- **Directions for this task**
Only the lines with the string "chain" are needed; return each of them from the entries below.

- **Input data**
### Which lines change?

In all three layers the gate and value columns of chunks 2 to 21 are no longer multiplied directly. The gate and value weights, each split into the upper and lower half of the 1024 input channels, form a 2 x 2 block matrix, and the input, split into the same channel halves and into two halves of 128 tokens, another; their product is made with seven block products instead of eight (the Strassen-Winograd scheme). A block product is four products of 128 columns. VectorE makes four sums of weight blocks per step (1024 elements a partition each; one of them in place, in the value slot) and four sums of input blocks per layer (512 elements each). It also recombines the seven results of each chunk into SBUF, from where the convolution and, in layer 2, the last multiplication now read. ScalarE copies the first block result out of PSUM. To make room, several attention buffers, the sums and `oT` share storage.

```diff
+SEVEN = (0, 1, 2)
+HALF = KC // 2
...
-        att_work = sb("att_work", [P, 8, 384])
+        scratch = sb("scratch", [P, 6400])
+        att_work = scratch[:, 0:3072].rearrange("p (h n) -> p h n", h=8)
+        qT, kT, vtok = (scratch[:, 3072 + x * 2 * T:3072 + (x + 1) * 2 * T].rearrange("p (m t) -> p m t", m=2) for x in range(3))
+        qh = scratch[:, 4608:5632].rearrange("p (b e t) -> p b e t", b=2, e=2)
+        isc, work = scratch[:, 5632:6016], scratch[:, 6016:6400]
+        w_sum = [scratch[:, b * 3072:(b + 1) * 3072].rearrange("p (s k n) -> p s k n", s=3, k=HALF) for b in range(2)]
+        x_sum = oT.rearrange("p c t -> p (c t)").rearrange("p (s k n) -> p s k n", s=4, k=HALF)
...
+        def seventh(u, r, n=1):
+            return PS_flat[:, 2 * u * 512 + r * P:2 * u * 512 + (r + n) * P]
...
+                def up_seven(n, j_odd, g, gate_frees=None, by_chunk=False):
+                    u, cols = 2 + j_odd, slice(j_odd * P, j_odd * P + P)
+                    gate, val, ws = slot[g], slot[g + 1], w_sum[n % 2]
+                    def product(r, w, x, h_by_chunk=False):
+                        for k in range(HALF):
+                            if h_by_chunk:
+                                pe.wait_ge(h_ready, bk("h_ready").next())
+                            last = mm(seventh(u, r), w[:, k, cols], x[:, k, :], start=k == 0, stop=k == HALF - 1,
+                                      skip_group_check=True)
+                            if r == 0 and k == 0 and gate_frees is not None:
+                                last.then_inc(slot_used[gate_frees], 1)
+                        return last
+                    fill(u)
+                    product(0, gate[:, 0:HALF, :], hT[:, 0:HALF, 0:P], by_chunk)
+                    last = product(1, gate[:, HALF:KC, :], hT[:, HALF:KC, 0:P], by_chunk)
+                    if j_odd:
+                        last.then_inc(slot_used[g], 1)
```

---

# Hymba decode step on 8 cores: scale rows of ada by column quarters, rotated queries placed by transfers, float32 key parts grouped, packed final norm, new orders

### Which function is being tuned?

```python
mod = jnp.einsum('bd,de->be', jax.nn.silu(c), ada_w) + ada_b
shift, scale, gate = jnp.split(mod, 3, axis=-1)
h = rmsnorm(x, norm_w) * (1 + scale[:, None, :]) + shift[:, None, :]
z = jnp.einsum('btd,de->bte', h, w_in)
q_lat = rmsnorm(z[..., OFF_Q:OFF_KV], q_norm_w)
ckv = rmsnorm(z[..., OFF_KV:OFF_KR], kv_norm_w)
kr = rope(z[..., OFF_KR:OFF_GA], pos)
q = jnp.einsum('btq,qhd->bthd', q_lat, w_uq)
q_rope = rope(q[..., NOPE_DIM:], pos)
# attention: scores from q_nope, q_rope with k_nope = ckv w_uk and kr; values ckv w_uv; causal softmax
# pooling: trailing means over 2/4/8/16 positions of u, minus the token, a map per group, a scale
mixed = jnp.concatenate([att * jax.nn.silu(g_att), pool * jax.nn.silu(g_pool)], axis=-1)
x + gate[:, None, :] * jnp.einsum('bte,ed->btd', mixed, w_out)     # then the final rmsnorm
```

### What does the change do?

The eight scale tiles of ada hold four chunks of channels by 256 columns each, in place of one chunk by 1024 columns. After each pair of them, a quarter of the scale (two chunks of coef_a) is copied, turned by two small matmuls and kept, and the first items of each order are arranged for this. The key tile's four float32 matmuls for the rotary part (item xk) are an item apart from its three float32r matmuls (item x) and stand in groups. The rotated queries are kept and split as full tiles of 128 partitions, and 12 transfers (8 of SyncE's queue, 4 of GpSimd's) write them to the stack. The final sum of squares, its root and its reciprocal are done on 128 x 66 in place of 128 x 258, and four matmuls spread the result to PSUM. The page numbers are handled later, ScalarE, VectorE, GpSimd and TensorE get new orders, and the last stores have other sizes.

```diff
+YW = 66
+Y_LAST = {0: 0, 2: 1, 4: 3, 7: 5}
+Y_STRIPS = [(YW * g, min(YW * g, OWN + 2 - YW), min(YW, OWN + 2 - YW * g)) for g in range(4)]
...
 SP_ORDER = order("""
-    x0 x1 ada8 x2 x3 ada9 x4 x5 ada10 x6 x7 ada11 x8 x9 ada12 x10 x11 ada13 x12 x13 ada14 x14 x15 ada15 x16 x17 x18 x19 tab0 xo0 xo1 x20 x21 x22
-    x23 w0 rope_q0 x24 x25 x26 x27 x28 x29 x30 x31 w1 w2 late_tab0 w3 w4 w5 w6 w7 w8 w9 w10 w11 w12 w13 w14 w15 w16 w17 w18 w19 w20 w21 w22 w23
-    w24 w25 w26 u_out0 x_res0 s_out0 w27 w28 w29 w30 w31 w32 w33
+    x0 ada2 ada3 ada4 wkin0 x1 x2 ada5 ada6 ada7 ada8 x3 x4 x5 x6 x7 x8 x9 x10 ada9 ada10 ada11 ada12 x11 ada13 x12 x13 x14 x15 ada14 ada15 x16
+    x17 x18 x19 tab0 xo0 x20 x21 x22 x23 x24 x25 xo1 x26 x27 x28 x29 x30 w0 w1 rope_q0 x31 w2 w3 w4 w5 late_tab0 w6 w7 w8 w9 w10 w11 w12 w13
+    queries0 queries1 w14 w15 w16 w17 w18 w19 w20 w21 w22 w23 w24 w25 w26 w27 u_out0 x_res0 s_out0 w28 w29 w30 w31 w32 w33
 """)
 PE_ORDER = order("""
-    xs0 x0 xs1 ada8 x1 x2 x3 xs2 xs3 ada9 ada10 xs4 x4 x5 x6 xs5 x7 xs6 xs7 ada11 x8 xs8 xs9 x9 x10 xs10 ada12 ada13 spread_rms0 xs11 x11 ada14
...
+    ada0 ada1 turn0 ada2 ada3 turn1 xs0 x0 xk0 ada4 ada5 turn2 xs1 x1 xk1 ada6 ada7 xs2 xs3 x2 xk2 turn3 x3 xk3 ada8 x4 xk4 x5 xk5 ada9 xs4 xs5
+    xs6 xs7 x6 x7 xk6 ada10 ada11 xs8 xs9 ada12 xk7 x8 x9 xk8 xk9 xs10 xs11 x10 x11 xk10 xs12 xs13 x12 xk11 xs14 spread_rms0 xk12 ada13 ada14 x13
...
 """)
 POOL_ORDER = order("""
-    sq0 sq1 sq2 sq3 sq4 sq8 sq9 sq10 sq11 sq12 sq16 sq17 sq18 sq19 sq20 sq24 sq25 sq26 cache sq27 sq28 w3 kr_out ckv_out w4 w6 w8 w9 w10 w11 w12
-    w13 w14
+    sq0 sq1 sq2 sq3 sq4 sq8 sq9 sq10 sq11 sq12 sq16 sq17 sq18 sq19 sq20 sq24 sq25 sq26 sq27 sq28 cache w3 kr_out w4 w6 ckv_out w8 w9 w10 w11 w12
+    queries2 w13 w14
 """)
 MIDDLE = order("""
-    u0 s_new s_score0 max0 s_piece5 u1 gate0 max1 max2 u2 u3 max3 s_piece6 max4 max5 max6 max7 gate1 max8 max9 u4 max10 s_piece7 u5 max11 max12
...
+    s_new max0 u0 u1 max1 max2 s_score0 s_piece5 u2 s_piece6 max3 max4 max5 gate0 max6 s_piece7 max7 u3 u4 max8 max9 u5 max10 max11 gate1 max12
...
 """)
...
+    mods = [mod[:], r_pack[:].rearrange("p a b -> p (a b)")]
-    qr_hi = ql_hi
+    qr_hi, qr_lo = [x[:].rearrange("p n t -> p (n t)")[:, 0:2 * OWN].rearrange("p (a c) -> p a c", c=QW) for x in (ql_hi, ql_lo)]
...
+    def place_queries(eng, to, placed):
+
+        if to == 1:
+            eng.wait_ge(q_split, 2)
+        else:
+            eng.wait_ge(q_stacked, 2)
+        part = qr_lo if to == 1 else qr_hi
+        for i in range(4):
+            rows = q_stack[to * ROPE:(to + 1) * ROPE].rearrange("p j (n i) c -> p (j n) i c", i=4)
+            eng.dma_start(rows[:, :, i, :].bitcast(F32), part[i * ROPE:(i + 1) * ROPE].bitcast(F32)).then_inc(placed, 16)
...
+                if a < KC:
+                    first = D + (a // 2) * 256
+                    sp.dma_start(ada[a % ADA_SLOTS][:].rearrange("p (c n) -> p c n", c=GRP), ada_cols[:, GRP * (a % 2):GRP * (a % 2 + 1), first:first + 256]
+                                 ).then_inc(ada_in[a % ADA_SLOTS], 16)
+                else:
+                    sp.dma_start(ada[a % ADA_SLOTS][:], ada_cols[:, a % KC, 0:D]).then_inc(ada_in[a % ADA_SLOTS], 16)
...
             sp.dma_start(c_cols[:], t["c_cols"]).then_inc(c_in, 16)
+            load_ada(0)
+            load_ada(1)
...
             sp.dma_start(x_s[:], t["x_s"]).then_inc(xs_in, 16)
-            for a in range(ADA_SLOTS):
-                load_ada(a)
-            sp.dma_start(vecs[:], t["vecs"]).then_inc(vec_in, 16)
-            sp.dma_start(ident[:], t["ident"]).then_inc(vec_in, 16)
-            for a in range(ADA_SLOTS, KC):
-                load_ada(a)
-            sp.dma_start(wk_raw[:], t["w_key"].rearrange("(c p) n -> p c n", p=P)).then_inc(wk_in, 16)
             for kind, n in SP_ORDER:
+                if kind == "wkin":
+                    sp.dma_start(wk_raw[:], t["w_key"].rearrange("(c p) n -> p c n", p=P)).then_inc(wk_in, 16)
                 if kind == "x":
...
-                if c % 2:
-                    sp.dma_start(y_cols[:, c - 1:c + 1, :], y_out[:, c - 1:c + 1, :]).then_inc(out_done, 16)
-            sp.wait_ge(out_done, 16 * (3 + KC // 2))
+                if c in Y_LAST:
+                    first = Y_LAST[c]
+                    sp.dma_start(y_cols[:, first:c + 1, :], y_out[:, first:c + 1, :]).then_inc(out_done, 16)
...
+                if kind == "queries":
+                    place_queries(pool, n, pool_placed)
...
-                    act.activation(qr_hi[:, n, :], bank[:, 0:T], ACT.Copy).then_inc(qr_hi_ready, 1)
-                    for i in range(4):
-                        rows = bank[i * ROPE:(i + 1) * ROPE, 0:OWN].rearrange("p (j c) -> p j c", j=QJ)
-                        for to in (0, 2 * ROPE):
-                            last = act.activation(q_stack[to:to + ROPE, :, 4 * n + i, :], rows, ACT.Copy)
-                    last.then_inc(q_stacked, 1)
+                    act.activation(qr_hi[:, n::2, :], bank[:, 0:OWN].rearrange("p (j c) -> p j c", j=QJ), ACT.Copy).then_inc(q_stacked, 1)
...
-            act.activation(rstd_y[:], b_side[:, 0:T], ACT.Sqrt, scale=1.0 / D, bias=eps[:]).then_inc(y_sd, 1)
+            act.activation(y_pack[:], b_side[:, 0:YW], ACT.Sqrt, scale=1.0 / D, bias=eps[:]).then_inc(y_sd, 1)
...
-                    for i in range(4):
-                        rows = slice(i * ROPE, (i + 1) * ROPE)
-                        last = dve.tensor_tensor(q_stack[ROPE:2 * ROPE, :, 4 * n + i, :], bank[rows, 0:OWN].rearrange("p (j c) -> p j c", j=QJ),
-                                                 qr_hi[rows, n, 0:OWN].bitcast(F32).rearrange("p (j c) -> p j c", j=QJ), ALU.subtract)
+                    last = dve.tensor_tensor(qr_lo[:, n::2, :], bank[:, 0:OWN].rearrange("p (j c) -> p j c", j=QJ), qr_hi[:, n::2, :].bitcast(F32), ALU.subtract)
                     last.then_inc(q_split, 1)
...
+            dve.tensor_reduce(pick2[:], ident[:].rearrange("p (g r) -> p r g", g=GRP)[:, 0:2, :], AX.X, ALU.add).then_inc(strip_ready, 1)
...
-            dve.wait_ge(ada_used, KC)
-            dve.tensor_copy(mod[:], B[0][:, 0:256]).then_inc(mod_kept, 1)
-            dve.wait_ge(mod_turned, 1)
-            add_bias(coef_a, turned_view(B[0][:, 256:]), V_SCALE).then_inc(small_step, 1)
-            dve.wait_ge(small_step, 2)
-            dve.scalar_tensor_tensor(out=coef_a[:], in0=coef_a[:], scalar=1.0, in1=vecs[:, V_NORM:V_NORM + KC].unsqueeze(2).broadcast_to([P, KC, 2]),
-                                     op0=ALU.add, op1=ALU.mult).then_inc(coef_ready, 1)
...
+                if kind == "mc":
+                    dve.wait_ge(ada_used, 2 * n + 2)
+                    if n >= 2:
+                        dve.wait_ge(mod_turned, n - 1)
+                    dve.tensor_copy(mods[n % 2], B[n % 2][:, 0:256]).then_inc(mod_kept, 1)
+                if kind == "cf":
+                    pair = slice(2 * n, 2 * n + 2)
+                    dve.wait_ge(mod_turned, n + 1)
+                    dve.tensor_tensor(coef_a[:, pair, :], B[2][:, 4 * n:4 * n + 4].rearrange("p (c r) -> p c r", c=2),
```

---

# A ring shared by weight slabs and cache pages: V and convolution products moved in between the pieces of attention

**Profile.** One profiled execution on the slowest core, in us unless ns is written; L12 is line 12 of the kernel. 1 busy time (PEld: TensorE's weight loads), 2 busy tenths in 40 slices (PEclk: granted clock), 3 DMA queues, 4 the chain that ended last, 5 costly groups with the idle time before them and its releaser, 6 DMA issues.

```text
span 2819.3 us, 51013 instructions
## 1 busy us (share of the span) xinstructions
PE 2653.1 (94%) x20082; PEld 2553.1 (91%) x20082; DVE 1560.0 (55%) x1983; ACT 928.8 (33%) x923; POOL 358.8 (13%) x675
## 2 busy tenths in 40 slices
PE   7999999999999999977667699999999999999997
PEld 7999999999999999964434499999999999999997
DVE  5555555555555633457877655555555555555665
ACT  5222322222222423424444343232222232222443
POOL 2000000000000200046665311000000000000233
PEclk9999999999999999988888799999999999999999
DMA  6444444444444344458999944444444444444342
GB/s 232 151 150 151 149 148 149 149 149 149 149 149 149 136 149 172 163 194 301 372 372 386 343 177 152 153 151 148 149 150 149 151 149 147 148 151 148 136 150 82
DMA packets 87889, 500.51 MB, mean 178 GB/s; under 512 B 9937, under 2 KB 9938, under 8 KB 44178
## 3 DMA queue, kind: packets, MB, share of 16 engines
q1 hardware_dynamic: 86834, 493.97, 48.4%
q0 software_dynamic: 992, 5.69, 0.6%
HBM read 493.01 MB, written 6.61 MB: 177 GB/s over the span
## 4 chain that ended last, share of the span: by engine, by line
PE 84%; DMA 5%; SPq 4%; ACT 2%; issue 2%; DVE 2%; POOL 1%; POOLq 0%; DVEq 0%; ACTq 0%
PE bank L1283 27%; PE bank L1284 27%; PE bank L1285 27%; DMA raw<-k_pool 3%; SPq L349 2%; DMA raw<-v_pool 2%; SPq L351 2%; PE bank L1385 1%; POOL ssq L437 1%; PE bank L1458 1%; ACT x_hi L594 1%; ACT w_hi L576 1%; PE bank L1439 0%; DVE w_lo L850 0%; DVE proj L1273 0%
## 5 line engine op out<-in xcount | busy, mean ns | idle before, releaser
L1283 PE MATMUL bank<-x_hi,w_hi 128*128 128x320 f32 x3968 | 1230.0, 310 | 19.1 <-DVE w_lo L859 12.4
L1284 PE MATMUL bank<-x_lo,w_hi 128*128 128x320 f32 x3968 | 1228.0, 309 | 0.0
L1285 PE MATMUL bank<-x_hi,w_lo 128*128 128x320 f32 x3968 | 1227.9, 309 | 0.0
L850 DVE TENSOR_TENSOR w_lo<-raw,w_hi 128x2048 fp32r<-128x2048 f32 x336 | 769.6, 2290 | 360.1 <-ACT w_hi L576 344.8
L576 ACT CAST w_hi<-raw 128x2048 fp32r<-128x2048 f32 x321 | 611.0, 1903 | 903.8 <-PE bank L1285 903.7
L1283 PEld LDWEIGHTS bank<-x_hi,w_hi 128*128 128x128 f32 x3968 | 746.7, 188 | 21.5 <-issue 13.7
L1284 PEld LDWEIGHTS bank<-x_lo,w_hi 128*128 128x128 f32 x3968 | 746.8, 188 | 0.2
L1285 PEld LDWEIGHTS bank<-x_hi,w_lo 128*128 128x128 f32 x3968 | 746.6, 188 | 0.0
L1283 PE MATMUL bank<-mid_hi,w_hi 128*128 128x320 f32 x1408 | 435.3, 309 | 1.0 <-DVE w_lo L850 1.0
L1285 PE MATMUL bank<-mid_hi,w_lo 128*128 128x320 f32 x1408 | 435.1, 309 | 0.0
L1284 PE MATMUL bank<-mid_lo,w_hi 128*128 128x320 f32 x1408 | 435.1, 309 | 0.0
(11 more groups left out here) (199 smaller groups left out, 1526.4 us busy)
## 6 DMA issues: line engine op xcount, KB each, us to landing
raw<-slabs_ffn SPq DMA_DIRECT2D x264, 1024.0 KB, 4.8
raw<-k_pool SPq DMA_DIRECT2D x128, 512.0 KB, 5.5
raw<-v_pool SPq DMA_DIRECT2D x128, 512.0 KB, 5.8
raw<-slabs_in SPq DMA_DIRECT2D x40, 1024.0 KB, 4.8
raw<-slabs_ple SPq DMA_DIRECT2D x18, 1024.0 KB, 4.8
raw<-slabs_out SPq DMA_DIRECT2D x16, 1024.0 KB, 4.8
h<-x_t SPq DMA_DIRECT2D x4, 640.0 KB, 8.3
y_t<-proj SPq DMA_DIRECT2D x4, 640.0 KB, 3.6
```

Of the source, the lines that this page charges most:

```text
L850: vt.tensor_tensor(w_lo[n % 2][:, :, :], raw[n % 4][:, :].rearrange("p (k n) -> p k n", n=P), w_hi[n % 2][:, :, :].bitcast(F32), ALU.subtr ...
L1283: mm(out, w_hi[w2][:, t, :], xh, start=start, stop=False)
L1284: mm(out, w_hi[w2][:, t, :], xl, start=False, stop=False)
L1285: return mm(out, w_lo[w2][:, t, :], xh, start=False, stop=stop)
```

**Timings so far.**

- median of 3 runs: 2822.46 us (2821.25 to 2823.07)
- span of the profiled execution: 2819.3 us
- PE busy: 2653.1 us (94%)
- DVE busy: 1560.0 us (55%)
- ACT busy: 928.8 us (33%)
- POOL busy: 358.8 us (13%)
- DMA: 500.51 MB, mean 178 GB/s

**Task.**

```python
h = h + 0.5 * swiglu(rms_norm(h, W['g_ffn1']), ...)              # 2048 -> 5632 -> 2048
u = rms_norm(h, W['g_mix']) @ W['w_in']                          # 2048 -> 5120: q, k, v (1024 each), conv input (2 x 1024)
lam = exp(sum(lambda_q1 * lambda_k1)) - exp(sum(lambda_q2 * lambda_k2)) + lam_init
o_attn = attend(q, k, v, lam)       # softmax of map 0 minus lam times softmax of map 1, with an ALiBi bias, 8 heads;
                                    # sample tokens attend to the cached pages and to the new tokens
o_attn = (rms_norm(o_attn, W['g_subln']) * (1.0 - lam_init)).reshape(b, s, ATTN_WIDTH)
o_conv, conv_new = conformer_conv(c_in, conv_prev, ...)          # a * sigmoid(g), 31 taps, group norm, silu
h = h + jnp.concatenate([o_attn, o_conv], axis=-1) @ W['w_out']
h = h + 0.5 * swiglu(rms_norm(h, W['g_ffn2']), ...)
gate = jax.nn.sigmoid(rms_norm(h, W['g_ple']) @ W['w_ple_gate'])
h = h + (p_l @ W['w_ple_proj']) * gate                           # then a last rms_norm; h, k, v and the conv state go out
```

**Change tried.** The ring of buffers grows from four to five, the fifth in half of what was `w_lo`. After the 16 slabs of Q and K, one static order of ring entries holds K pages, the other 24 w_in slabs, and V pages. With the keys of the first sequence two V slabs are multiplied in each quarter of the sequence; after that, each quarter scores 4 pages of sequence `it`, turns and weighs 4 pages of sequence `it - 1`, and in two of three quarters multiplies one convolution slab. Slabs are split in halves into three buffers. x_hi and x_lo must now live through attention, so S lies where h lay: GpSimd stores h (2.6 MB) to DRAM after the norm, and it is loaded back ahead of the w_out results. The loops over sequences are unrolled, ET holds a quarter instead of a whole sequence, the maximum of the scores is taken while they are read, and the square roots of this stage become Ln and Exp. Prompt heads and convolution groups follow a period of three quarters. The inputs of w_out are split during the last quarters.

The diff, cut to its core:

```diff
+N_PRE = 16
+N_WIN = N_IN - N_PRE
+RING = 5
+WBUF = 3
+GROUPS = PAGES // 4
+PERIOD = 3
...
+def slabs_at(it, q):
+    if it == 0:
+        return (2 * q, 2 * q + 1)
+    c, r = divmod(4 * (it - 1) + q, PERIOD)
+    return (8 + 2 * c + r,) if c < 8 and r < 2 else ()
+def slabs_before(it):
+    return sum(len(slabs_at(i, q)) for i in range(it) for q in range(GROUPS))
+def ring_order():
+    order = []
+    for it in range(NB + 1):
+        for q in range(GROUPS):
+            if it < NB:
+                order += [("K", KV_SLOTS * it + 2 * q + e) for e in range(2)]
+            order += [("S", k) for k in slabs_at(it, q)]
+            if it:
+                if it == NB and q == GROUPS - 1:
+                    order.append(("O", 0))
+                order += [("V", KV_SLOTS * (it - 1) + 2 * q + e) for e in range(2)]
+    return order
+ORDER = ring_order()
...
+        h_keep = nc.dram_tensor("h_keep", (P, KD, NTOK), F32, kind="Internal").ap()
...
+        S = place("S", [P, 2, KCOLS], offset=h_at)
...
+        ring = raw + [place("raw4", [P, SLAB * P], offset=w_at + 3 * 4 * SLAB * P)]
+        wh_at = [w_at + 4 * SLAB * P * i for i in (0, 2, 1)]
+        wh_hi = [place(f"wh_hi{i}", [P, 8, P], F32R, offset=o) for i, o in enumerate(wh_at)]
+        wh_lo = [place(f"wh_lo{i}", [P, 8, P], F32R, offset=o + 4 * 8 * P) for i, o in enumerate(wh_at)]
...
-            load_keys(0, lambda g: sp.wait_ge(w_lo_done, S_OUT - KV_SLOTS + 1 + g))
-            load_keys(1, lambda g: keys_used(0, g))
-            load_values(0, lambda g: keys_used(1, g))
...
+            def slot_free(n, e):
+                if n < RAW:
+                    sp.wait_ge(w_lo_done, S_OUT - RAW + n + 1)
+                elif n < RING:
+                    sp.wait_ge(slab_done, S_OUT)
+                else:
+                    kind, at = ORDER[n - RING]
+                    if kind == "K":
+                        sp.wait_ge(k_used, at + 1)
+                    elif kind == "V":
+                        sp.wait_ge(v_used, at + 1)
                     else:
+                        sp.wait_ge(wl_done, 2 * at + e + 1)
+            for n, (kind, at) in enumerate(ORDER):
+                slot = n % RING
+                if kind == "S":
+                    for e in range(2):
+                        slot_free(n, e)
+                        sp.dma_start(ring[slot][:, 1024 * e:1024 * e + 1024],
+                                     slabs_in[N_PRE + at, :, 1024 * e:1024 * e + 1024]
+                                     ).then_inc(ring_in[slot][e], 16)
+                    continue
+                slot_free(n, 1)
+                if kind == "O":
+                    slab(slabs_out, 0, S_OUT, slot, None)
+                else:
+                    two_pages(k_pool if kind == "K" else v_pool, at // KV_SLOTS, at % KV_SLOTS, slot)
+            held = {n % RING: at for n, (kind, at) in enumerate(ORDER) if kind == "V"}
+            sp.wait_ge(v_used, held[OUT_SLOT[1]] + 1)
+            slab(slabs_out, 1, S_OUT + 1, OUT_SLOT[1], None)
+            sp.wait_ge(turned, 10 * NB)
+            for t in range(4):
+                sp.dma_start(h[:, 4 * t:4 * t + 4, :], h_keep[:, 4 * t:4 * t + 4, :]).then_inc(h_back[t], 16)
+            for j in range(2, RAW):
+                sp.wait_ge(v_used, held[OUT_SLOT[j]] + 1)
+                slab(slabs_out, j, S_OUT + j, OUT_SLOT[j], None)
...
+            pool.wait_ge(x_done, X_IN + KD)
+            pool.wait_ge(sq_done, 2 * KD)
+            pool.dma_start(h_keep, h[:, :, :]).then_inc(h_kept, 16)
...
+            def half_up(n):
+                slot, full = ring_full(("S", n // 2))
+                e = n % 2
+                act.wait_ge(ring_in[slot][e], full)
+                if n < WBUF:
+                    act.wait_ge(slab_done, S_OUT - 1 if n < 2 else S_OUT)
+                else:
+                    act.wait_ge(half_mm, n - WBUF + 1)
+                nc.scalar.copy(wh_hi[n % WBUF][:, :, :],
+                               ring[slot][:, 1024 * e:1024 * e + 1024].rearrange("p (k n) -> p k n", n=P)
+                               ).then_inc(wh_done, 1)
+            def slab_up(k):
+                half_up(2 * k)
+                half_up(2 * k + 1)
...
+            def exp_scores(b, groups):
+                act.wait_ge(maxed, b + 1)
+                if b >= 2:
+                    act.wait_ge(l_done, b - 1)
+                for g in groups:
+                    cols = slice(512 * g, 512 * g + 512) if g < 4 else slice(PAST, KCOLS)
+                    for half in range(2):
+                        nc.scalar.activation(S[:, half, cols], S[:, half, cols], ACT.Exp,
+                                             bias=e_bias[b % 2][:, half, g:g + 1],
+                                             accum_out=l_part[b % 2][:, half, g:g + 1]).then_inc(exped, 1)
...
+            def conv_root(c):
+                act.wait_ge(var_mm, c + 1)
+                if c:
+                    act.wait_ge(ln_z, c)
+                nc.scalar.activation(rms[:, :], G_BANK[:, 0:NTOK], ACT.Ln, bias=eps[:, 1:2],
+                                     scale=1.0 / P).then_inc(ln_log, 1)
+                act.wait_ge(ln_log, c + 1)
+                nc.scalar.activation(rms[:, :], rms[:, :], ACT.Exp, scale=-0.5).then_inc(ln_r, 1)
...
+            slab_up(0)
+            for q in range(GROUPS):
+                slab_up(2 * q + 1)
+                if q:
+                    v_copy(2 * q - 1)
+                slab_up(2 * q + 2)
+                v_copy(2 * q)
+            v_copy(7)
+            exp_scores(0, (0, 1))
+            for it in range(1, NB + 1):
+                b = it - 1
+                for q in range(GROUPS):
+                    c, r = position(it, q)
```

- **Task answer**
**Profile.** One profiled execution on the slowest core, in us unless ns is written; L12 is line 12 of the kernel. 1 busy time (PEld: TensorE's weight loads), 2 busy tenths in 40 slices (PEclk: granted clock), 3 DMA queues, 4 the chain that ended last, 5 costly groups with the idle time before them and its releaser, 6 DMA issues.
## 4 chain that ended last, share of the span: by engine, by line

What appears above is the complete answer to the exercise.